## TASK STATEMENT
Where a line in the records below includes "matmul", pull that line out.

- Opening Delimiter -

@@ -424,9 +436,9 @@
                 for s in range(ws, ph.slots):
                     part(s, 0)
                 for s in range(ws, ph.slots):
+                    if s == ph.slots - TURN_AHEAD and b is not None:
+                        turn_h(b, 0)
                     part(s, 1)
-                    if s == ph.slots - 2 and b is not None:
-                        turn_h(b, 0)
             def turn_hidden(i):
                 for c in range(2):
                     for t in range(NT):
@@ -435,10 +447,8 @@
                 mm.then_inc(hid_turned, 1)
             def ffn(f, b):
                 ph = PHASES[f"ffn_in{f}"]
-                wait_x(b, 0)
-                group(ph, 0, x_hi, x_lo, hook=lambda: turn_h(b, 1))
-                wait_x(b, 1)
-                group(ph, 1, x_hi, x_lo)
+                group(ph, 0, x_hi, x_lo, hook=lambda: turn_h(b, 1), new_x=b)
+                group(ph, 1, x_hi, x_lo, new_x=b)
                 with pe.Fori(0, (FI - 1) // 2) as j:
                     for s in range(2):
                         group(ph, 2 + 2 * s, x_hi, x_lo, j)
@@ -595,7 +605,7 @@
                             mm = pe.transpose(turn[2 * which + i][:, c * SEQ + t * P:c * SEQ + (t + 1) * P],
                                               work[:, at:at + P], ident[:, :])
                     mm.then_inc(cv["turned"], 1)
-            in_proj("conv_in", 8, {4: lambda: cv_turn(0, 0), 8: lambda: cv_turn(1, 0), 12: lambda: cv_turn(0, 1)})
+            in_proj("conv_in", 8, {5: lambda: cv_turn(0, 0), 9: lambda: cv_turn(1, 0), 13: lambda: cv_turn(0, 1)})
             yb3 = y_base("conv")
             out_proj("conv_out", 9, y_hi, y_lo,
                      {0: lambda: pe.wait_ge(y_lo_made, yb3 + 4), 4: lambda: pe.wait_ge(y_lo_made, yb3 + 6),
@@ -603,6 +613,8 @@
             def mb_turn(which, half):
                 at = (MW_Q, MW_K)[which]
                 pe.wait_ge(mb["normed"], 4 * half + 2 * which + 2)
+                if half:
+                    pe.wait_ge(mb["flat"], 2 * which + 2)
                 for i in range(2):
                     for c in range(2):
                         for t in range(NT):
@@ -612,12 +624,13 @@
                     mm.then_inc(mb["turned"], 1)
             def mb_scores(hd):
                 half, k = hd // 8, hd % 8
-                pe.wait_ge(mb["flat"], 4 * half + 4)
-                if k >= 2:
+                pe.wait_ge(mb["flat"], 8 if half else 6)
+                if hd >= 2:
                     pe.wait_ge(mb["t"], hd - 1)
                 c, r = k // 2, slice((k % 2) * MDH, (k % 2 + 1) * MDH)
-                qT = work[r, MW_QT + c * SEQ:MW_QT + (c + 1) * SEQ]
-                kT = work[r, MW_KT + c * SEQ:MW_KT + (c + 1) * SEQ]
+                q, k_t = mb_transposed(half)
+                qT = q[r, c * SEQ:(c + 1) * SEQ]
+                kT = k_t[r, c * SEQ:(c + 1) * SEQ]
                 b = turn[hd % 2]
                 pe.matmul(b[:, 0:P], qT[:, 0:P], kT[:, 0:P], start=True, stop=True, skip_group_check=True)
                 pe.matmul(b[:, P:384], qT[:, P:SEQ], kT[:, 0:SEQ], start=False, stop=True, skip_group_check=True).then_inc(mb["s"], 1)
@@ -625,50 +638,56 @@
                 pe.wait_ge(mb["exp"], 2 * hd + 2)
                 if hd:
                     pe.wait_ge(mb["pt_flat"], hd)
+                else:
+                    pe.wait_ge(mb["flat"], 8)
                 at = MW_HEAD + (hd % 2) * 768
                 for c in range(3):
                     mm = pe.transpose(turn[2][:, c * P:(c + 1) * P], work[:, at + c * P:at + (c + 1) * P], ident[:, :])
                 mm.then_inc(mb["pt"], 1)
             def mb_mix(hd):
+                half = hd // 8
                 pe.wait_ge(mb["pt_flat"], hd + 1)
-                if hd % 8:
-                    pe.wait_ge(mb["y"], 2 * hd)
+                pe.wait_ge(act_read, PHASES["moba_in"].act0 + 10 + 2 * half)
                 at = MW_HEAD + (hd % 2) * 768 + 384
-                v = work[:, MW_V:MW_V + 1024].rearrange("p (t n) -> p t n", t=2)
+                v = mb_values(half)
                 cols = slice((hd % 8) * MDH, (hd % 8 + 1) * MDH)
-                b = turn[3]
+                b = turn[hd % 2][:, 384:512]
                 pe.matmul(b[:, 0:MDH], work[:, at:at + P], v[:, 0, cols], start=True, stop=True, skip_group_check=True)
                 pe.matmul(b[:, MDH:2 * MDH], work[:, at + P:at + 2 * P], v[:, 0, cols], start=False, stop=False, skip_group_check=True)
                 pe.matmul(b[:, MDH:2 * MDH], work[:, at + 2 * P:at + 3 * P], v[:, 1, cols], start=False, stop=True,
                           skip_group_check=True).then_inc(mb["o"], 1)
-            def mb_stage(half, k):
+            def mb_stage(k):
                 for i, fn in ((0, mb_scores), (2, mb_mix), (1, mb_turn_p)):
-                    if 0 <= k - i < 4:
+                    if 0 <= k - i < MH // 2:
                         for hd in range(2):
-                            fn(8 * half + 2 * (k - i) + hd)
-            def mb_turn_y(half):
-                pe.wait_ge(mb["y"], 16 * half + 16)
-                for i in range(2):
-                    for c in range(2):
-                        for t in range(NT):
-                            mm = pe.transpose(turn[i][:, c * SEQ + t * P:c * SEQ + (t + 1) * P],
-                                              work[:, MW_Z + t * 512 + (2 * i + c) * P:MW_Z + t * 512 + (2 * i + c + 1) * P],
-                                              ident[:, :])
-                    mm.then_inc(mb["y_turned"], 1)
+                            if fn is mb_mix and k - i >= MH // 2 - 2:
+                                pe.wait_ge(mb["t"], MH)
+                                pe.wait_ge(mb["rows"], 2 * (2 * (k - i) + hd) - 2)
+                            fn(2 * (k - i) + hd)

- Closing Delimiter -

## YOUR RESPONSE
                 pe.matmul(b[:, 0:P], qT[:, 0:P], kT[:, 0:P], start=True, stop=True, skip_group_check=True)
                 pe.matmul(b[:, P:384], qT[:, P:SEQ], kT[:, 0:SEQ], start=False, stop=True, skip_group_check=True).then_inc(mb["s"], 1)
                 pe.matmul(b[:, 0:MDH], work[:, at:at + P], v[:, 0, cols], start=True, stop=True, skip_group_check=True)
                 pe.matmul(b[:, MDH:2 * MDH], work[:, at + P:at + 2 * P], v[:, 0, cols], start=False, stop=False, skip_group_check=True)
                 pe.matmul(b[:, MDH:2 * MDH], work[:, at + 2 * P:at + 3 * P], v[:, 1, cols], start=False, stop=True,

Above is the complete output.